» TASK PROMPT
Could you restate the entries below word for word?

RECORDS PROVIDED: Begin

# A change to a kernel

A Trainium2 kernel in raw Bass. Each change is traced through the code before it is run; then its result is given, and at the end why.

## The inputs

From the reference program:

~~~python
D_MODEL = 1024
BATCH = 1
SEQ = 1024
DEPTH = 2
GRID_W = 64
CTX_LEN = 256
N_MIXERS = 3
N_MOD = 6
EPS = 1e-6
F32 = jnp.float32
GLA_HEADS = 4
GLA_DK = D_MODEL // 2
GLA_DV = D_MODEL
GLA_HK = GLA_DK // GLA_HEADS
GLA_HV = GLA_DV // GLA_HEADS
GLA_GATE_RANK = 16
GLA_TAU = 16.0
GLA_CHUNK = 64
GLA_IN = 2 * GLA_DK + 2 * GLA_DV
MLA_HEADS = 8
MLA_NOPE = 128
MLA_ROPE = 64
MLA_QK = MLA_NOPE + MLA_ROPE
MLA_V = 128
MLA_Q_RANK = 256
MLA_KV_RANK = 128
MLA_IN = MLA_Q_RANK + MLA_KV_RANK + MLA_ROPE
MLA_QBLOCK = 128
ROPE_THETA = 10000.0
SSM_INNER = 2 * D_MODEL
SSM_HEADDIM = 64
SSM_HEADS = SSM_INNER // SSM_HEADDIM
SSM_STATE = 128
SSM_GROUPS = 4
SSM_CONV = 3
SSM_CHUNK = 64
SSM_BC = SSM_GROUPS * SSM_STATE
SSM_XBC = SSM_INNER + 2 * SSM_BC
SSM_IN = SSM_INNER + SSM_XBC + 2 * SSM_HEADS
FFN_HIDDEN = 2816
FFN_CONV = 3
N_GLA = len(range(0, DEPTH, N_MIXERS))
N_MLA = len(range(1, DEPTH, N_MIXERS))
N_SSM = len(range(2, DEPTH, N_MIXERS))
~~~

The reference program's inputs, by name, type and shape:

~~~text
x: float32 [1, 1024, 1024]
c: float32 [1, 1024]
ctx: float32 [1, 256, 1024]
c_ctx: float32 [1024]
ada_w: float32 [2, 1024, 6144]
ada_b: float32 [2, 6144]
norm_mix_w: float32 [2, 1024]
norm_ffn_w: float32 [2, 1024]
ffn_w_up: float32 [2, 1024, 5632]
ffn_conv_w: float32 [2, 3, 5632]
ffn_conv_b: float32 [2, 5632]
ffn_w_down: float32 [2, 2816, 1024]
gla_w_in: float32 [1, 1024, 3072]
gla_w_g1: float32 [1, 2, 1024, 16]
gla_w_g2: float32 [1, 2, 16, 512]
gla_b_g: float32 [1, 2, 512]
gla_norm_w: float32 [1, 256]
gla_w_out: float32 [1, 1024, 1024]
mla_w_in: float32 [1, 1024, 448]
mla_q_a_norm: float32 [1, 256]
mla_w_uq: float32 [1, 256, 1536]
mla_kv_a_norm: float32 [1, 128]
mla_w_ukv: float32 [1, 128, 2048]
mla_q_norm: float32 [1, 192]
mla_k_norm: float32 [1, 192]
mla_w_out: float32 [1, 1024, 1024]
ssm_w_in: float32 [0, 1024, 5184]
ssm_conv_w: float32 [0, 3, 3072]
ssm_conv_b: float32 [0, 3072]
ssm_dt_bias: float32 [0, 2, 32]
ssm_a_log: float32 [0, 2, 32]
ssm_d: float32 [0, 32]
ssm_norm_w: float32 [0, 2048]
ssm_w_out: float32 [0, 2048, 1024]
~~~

RECORDS PROVIDED: End

» EXERCISE SOLUTION
# A change to a kernel

A Trainium2 kernel in raw Bass. Each change is traced through the code before it is run; then its result is given, and at the end why.

## The inputs

From the reference program:

~~~python
D_MODEL = 1024
BATCH = 1
SEQ = 1024
DEPTH = 2
GRID_W = 64
CTX_LEN = 256
N_MIXERS = 3
N_MOD = 6
EPS = 1e-6
F32 = jnp.float32
GLA_HEADS = 4
GLA_DK = D_MODEL // 2
GLA_DV = D_MODEL
GLA_HK = GLA_DK // GLA_HEADS
GLA_HV = GLA_DV // GLA_HEADS
GLA_GATE_RANK = 16
GLA_TAU = 16.0
GLA_CHUNK = 64
GLA_IN = 2 * GLA_DK + 2 * GLA_DV
MLA_HEADS = 8
MLA_NOPE = 128
MLA_ROPE = 64
MLA_QK = MLA_NOPE + MLA_ROPE
MLA_V = 128
MLA_Q_RANK = 256
MLA_KV_RANK = 128
MLA_IN = MLA_Q_RANK + MLA_KV_RANK + MLA_ROPE
MLA_QBLOCK = 128
ROPE_THETA = 10000.0
SSM_INNER = 2 * D_MODEL
SSM_HEADDIM = 64
SSM_HEADS = SSM_INNER // SSM_HEADDIM
SSM_STATE = 128
SSM_GROUPS = 4
SSM_CONV = 3
SSM_CHUNK = 64
SSM_BC = SSM_GROUPS * SSM_STATE
SSM_XBC = SSM_INNER + 2 * SSM_BC
SSM_IN = SSM_INNER + SSM_XBC + 2 * SSM_HEADS
FFN_HIDDEN = 2816
FFN_CONV = 3
N_GLA = len(range(0, DEPTH, N_MIXERS))
N_MLA = len(range(1, DEPTH, N_MIXERS))
N_SSM = len(range(2, DEPTH, N_MIXERS))
~~~

The reference program's inputs, by name, type and shape:

~~~text
x: float32 [1, 1024, 1024]
c: float32 [1, 1024]
ctx: float32 [1, 256, 1024]
c_ctx: float32 [1024]
ada_w: float32 [2, 1024, 6144]
ada_b: float32 [2, 6144]
norm_mix_w: float32 [2, 1024]
norm_ffn_w: float32 [2, 1024]
ffn_w_up: float32 [2, 1024, 5632]
ffn_conv_w: float32 [2, 3, 5632]
ffn_conv_b: float32 [2, 5632]
ffn_w_down: float32 [2, 2816, 1024]
gla_w_in: float32 [1, 1024, 3072]
gla_w_g1: float32 [1, 2, 1024, 16]
gla_w_g2: float32 [1, 2, 16, 512]
gla_b_g: float32 [1, 2, 512]
gla_norm_w: float32 [1, 256]
gla_w_out: float32 [1, 1024, 1024]
mla_w_in: float32 [1, 1024, 448]
mla_q_a_norm: float32 [1, 256]
mla_w_uq: float32 [1, 256, 1536]
mla_kv_a_norm: float32 [1, 128]
mla_w_ukv: float32 [1, 128, 2048]
mla_q_norm: float32 [1, 192]
mla_k_norm: float32 [1, 192]
mla_w_out: float32 [1, 1024, 1024]
ssm_w_in: float32 [0, 1024, 5184]
ssm_conv_w: float32 [0, 3, 3072]
ssm_conv_b: float32 [0, 3072]
ssm_dt_bias: float32 [0, 2, 32]
ssm_a_log: float32 [0, 2, 32]
ssm_d: float32 [0, 32]
ssm_norm_w: float32 [0, 2048]
ssm_w_out: float32 [0, 2048, 1024]
~~~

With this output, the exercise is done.